(Dataset records)
####

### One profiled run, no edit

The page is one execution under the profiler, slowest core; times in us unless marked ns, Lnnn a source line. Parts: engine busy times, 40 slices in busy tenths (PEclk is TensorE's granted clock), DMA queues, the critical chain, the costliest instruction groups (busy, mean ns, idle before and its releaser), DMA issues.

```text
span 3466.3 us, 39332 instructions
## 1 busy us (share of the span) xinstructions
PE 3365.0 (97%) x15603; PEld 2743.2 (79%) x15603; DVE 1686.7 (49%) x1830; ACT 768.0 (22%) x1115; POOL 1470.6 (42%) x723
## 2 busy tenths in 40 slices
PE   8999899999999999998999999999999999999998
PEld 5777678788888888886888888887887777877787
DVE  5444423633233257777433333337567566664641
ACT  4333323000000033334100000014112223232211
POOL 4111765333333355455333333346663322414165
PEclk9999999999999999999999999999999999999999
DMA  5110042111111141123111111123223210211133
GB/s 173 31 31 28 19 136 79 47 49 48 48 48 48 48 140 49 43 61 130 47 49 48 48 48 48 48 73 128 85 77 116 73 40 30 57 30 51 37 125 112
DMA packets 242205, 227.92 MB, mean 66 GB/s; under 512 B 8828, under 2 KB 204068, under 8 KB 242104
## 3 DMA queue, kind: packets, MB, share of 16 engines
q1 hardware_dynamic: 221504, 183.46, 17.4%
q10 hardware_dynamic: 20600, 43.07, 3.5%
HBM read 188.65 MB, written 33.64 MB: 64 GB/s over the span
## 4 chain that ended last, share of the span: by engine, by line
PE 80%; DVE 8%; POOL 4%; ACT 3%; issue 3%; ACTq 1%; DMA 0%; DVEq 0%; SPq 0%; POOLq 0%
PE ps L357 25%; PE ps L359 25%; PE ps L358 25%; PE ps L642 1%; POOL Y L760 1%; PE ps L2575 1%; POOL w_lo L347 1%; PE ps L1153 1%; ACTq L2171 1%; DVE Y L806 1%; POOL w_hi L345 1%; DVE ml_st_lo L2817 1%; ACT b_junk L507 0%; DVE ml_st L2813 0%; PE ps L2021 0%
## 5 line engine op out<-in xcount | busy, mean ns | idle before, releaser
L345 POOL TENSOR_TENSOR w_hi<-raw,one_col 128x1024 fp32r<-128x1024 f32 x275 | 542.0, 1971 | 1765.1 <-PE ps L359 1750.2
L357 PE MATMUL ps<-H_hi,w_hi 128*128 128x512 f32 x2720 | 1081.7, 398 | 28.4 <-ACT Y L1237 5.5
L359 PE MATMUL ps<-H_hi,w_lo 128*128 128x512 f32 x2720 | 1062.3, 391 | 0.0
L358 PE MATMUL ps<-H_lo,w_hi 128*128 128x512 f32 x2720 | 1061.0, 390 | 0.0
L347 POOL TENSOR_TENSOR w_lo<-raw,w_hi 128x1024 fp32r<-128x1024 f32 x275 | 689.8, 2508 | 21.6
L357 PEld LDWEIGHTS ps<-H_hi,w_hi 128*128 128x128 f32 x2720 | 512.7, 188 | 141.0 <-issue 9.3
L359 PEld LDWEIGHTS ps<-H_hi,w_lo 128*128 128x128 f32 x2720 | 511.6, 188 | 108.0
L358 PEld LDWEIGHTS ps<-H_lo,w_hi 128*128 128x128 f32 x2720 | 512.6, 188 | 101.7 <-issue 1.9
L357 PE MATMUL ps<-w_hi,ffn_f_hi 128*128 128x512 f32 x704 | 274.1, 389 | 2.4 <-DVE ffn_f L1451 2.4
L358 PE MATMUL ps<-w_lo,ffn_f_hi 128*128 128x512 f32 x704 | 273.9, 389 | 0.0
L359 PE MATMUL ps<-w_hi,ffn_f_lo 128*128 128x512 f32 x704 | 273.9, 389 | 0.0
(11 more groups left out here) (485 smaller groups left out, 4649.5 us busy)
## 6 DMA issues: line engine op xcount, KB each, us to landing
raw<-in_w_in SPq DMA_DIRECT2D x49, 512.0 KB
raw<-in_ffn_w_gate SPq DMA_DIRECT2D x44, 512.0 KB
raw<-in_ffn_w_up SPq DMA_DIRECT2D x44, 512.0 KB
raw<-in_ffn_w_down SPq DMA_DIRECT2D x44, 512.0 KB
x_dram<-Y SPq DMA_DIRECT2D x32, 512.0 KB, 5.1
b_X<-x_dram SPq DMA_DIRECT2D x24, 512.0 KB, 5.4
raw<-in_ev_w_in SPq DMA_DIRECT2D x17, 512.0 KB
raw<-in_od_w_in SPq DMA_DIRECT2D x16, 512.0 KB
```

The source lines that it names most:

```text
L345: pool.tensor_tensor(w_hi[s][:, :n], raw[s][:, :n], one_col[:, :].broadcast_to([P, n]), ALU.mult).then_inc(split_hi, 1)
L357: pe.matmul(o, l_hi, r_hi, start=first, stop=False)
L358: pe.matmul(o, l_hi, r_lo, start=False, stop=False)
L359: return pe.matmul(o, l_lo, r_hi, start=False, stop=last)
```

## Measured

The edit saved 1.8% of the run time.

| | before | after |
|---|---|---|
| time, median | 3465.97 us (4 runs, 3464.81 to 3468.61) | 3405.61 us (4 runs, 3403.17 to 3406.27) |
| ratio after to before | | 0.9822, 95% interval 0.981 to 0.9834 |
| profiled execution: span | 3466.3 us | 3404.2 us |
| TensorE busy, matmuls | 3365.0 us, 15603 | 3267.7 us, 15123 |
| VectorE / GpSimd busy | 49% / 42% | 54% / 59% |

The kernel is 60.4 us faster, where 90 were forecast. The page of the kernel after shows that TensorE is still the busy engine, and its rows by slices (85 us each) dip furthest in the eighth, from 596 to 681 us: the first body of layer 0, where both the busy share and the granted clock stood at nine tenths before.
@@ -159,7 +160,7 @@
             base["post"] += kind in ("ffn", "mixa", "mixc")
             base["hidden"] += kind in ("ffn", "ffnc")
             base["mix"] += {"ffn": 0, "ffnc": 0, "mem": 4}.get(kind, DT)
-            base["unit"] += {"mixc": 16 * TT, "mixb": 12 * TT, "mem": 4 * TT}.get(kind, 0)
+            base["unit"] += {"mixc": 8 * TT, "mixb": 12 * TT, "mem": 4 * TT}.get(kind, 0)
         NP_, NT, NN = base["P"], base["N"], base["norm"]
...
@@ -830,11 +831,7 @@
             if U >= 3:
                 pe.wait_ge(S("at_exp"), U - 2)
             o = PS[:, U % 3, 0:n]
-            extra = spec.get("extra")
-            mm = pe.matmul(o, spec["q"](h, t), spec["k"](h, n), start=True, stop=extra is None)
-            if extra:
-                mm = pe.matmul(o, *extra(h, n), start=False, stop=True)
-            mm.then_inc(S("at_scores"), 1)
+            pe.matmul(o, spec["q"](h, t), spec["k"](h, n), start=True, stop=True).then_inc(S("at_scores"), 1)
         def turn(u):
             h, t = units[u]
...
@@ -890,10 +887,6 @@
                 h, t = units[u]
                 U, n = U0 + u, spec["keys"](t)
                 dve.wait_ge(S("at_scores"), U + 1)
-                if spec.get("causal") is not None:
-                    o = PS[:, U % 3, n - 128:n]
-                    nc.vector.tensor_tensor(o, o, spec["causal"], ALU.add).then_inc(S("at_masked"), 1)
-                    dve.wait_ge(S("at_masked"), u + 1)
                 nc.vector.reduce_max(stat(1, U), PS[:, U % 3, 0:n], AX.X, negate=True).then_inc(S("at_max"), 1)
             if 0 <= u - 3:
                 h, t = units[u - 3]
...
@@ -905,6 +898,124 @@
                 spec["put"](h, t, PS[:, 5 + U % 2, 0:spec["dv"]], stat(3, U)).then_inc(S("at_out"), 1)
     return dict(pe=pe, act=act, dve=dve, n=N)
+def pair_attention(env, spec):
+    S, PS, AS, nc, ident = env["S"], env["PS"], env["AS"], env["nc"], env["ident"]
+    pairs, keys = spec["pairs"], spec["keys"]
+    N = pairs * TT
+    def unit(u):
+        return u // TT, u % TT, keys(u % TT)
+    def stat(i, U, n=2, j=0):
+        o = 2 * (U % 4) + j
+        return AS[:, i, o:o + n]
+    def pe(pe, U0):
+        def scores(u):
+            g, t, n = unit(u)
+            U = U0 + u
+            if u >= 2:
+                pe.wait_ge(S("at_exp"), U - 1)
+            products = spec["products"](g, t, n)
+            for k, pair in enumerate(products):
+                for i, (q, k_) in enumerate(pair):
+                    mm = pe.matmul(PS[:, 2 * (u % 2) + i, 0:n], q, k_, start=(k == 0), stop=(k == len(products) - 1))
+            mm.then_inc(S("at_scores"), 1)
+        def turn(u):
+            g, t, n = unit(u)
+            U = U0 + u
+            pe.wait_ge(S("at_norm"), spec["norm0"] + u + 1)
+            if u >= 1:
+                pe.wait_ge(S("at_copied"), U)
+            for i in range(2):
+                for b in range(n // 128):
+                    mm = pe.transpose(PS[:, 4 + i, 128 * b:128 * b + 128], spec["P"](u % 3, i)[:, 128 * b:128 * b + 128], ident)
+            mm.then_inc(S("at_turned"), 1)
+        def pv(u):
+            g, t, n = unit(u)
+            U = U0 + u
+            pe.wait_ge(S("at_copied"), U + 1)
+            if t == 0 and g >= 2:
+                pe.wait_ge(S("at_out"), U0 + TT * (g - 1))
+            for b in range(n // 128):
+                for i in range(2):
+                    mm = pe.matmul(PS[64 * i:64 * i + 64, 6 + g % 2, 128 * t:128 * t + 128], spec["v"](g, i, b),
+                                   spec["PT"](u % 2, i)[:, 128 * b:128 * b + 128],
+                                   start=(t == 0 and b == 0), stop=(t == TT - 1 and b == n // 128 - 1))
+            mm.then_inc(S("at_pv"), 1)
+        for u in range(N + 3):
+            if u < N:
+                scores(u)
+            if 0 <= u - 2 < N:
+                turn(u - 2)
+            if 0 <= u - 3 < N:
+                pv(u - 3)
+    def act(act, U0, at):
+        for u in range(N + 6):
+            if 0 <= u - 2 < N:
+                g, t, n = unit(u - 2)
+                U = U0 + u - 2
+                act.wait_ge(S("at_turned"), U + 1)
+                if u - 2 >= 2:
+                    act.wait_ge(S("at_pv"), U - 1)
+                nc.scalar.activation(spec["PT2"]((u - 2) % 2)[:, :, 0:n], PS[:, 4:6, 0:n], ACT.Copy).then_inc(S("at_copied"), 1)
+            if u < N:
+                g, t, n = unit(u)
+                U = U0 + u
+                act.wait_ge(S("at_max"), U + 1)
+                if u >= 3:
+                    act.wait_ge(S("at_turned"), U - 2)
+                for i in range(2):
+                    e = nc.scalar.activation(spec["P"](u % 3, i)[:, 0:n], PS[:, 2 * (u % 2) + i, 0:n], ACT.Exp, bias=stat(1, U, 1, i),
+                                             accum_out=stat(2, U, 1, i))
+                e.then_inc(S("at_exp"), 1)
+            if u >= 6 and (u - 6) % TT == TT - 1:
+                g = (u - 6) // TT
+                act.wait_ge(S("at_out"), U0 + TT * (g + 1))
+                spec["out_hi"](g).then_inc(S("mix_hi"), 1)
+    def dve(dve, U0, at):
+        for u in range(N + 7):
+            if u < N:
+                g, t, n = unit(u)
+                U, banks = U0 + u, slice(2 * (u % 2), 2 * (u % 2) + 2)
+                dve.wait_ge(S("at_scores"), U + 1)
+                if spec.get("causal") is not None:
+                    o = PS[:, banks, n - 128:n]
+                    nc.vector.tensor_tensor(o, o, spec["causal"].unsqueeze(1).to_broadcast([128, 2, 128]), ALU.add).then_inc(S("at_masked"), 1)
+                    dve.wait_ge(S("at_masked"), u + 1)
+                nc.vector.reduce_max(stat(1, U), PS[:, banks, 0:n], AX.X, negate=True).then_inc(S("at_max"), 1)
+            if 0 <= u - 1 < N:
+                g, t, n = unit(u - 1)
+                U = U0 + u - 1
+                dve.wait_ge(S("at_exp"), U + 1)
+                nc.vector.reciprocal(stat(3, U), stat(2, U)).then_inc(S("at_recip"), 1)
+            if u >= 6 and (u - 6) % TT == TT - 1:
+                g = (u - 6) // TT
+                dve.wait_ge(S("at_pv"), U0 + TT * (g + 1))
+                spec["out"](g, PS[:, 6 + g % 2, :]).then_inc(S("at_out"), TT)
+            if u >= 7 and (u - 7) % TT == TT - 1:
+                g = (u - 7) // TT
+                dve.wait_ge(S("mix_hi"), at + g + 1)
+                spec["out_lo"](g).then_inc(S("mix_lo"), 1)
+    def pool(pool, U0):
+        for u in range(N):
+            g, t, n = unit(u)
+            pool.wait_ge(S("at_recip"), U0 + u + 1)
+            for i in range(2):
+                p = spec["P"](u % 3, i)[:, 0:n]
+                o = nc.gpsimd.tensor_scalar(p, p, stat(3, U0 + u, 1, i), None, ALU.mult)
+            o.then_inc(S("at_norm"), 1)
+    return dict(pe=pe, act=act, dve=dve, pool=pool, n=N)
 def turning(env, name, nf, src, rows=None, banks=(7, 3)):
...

####

▶ **To do**
Go through the entries and copy each line holding the string "mixb".

▶ **Solution for this task**
-            base["unit"] += {"mixc": 16 * TT, "mixb": 12 * TT, "mem": 4 * TT}.get(kind, 0)
+            base["unit"] += {"mixc": 8 * TT, "mixb": 12 * TT, "mem": 4 * TT}.get(kind, 0)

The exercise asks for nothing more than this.